REQUIREMENT
Make an exact copy of all the records.

SUPPLIED RECORDS
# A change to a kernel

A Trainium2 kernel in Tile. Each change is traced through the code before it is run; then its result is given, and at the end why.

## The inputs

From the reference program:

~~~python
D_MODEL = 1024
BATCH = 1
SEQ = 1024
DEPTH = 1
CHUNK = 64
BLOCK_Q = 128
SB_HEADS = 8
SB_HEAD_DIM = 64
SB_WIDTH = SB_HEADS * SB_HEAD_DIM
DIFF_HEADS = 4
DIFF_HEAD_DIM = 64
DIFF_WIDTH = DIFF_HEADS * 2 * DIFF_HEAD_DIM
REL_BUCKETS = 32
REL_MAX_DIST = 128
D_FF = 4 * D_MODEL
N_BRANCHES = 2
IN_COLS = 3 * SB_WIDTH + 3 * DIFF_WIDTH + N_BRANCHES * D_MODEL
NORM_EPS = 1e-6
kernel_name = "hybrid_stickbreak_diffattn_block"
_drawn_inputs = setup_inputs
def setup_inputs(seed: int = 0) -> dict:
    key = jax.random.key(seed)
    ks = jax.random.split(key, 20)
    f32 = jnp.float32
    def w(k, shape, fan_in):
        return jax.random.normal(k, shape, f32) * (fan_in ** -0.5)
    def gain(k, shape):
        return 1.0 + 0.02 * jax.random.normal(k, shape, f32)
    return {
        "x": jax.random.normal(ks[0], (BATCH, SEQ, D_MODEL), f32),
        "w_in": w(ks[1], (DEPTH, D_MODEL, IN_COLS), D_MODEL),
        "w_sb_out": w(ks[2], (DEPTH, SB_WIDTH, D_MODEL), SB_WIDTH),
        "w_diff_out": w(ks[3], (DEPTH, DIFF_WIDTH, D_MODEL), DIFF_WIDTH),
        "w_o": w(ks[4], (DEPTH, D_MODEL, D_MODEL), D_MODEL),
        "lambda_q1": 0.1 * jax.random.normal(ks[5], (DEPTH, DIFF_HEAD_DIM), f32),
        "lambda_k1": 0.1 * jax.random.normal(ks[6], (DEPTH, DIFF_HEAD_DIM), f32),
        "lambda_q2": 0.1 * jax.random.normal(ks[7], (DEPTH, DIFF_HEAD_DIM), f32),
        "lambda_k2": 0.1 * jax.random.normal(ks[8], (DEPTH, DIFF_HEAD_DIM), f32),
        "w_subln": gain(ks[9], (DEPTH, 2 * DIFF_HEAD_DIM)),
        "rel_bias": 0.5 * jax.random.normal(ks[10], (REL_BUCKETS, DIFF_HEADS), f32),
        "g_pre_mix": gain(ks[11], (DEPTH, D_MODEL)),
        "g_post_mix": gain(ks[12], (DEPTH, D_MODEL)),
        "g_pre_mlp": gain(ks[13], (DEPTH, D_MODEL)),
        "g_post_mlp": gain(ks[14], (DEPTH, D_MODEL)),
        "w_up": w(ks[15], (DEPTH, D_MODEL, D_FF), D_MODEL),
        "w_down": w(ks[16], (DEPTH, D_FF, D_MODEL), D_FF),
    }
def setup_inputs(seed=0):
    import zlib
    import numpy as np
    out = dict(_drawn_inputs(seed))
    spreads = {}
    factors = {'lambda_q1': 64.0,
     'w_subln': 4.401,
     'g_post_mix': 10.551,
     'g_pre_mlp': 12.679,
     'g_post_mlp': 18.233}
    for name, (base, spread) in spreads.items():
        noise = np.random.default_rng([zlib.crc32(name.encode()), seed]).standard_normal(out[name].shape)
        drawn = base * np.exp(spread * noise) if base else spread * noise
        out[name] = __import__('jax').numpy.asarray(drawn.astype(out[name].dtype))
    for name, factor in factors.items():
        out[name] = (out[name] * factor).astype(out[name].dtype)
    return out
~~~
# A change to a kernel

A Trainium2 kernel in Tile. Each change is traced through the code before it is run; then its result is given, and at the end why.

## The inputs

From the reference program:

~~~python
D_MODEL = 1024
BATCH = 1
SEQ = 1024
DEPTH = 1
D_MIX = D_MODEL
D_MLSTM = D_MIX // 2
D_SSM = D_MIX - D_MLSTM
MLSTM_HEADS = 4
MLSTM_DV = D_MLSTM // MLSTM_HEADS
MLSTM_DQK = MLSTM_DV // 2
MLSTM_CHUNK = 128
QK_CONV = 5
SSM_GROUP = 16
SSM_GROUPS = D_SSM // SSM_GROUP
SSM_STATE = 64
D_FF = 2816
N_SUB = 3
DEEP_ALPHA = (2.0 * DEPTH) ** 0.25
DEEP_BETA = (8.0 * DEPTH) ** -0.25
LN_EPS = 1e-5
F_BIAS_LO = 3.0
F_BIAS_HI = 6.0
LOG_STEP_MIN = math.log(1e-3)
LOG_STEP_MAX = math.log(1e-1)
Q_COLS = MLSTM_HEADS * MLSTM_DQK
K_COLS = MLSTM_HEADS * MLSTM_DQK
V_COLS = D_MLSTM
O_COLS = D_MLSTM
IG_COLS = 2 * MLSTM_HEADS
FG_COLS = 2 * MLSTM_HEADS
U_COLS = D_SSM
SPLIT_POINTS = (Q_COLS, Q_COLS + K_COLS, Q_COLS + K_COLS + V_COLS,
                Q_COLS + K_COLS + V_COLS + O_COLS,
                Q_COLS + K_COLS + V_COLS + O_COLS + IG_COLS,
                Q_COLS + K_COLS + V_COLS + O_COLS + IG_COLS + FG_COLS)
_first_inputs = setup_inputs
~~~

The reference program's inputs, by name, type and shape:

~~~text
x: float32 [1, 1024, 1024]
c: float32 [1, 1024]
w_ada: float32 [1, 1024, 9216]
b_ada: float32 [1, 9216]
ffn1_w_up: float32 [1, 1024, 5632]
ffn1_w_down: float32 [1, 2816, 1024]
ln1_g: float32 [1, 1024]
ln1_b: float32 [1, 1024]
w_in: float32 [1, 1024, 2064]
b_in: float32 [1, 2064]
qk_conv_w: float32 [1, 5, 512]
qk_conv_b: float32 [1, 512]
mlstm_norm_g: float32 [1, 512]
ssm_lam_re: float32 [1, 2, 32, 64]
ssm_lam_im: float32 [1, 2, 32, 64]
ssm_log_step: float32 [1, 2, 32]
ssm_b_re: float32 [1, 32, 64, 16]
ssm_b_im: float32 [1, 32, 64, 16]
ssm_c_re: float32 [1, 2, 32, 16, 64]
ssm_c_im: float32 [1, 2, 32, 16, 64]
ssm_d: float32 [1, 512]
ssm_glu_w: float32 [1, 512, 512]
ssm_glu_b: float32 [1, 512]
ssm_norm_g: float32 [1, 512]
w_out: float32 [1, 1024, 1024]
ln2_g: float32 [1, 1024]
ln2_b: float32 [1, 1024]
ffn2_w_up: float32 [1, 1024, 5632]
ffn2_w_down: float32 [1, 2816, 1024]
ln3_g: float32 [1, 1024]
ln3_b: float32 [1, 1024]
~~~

SOLUTION BELOW
# A change to a kernel

A Trainium2 kernel in Tile. Each change is traced through the code before it is run; then its result is given, and at the end why.

## The inputs

From the reference program:

~~~python
D_MODEL = 1024
BATCH = 1
SEQ = 1024
DEPTH = 1
CHUNK = 64
BLOCK_Q = 128
SB_HEADS = 8
SB_HEAD_DIM = 64
SB_WIDTH = SB_HEADS * SB_HEAD_DIM
DIFF_HEADS = 4
DIFF_HEAD_DIM = 64
DIFF_WIDTH = DIFF_HEADS * 2 * DIFF_HEAD_DIM
REL_BUCKETS = 32
REL_MAX_DIST = 128
D_FF = 4 * D_MODEL
N_BRANCHES = 2
IN_COLS = 3 * SB_WIDTH + 3 * DIFF_WIDTH + N_BRANCHES * D_MODEL
NORM_EPS = 1e-6
kernel_name = "hybrid_stickbreak_diffattn_block"
_drawn_inputs = setup_inputs
def setup_inputs(seed: int = 0) -> dict:
    key = jax.random.key(seed)
    ks = jax.random.split(key, 20)
    f32 = jnp.float32
    def w(k, shape, fan_in):
        return jax.random.normal(k, shape, f32) * (fan_in ** -0.5)
    def gain(k, shape):
        return 1.0 + 0.02 * jax.random.normal(k, shape, f32)
    return {
        "x": jax.random.normal(ks[0], (BATCH, SEQ, D_MODEL), f32),
        "w_in": w(ks[1], (DEPTH, D_MODEL, IN_COLS), D_MODEL),
        "w_sb_out": w(ks[2], (DEPTH, SB_WIDTH, D_MODEL), SB_WIDTH),
        "w_diff_out": w(ks[3], (DEPTH, DIFF_WIDTH, D_MODEL), DIFF_WIDTH),
        "w_o": w(ks[4], (DEPTH, D_MODEL, D_MODEL), D_MODEL),
        "lambda_q1": 0.1 * jax.random.normal(ks[5], (DEPTH, DIFF_HEAD_DIM), f32),
        "lambda_k1": 0.1 * jax.random.normal(ks[6], (DEPTH, DIFF_HEAD_DIM), f32),
        "lambda_q2": 0.1 * jax.random.normal(ks[7], (DEPTH, DIFF_HEAD_DIM), f32),
        "lambda_k2": 0.1 * jax.random.normal(ks[8], (DEPTH, DIFF_HEAD_DIM), f32),
        "w_subln": gain(ks[9], (DEPTH, 2 * DIFF_HEAD_DIM)),
        "rel_bias": 0.5 * jax.random.normal(ks[10], (REL_BUCKETS, DIFF_HEADS), f32),
        "g_pre_mix": gain(ks[11], (DEPTH, D_MODEL)),
        "g_post_mix": gain(ks[12], (DEPTH, D_MODEL)),
        "g_pre_mlp": gain(ks[13], (DEPTH, D_MODEL)),
        "g_post_mlp": gain(ks[14], (DEPTH, D_MODEL)),
        "w_up": w(ks[15], (DEPTH, D_MODEL, D_FF), D_MODEL),
        "w_down": w(ks[16], (DEPTH, D_FF, D_MODEL), D_FF),
    }
def setup_inputs(seed=0):
    import zlib
    import numpy as np
    out = dict(_drawn_inputs(seed))
    spreads = {}
    factors = {'lambda_q1': 64.0,
     'w_subln': 4.401,
     'g_post_mix': 10.551,
     'g_pre_mlp': 12.679,
     'g_post_mlp': 18.233}
    for name, (base, spread) in spreads.items():
        noise = np.random.default_rng([zlib.crc32(name.encode()), seed]).standard_normal(out[name].shape)
        drawn = base * np.exp(spread * noise) if base else spread * noise
        out[name] = __import__('jax').numpy.asarray(drawn.astype(out[name].dtype))
    for name, factor in factors.items():
        out[name] = (out[name] * factor).astype(out[name].dtype)
    return out
~~~
# A change to a kernel

A Trainium2 kernel in Tile. Each change is traced through the code before it is run; then its result is given, and at the end why.

## The inputs

From the reference program:

~~~python
D_MODEL = 1024
BATCH = 1
SEQ = 1024
DEPTH = 1
D_MIX = D_MODEL
D_MLSTM = D_MIX // 2
D_SSM = D_MIX - D_MLSTM
MLSTM_HEADS = 4
MLSTM_DV = D_MLSTM // MLSTM_HEADS
MLSTM_DQK = MLSTM_DV // 2
MLSTM_CHUNK = 128
QK_CONV = 5
SSM_GROUP = 16
SSM_GROUPS = D_SSM // SSM_GROUP
SSM_STATE = 64
D_FF = 2816
N_SUB = 3
DEEP_ALPHA = (2.0 * DEPTH) ** 0.25
DEEP_BETA = (8.0 * DEPTH) ** -0.25
LN_EPS = 1e-5
F_BIAS_LO = 3.0
F_BIAS_HI = 6.0
LOG_STEP_MIN = math.log(1e-3)
LOG_STEP_MAX = math.log(1e-1)
Q_COLS = MLSTM_HEADS * MLSTM_DQK
K_COLS = MLSTM_HEADS * MLSTM_DQK
V_COLS = D_MLSTM
O_COLS = D_MLSTM
IG_COLS = 2 * MLSTM_HEADS
FG_COLS = 2 * MLSTM_HEADS
U_COLS = D_SSM
SPLIT_POINTS = (Q_COLS, Q_COLS + K_COLS, Q_COLS + K_COLS + V_COLS,
                Q_COLS + K_COLS + V_COLS + O_COLS,
                Q_COLS + K_COLS + V_COLS + O_COLS + IG_COLS,
                Q_COLS + K_COLS + V_COLS + O_COLS + IG_COLS + FG_COLS)
_first_inputs = setup_inputs
~~~

The reference program's inputs, by name, type and shape:

~~~text
x: float32 [1, 1024, 1024]
c: float32 [1, 1024]
w_ada: float32 [1, 1024, 9216]
b_ada: float32 [1, 9216]
ffn1_w_up: float32 [1, 1024, 5632]
ffn1_w_down: float32 [1, 2816, 1024]
ln1_g: float32 [1, 1024]
ln1_b: float32 [1, 1024]
w_in: float32 [1, 1024, 2064]
b_in: float32 [1, 2064]
qk_conv_w: float32 [1, 5, 512]
qk_conv_b: float32 [1, 512]
mlstm_norm_g: float32 [1, 512]
ssm_lam_re: float32 [1, 2, 32, 64]
ssm_lam_im: float32 [1, 2, 32, 64]
ssm_log_step: float32 [1, 2, 32]
ssm_b_re: float32 [1, 32, 64, 16]
ssm_b_im: float32 [1, 32, 64, 16]
ssm_c_re: float32 [1, 2, 32, 16, 64]
ssm_c_im: float32 [1, 2, 32, 16, 64]
ssm_d: float32 [1, 512]
ssm_glu_w: float32 [1, 512, 512]
ssm_glu_b: float32 [1, 512]
ssm_norm_g: float32 [1, 512]
w_out: float32 [1, 1024, 1024]
ln2_g: float32 [1, 1024]
ln2_b: float32 [1, 1024]
ffn2_w_up: float32 [1, 1024, 5632]
ffn2_w_down: float32 [1, 2816, 1024]
ln3_g: float32 [1, 1024]
ln3_b: float32 [1, 1024]
~~~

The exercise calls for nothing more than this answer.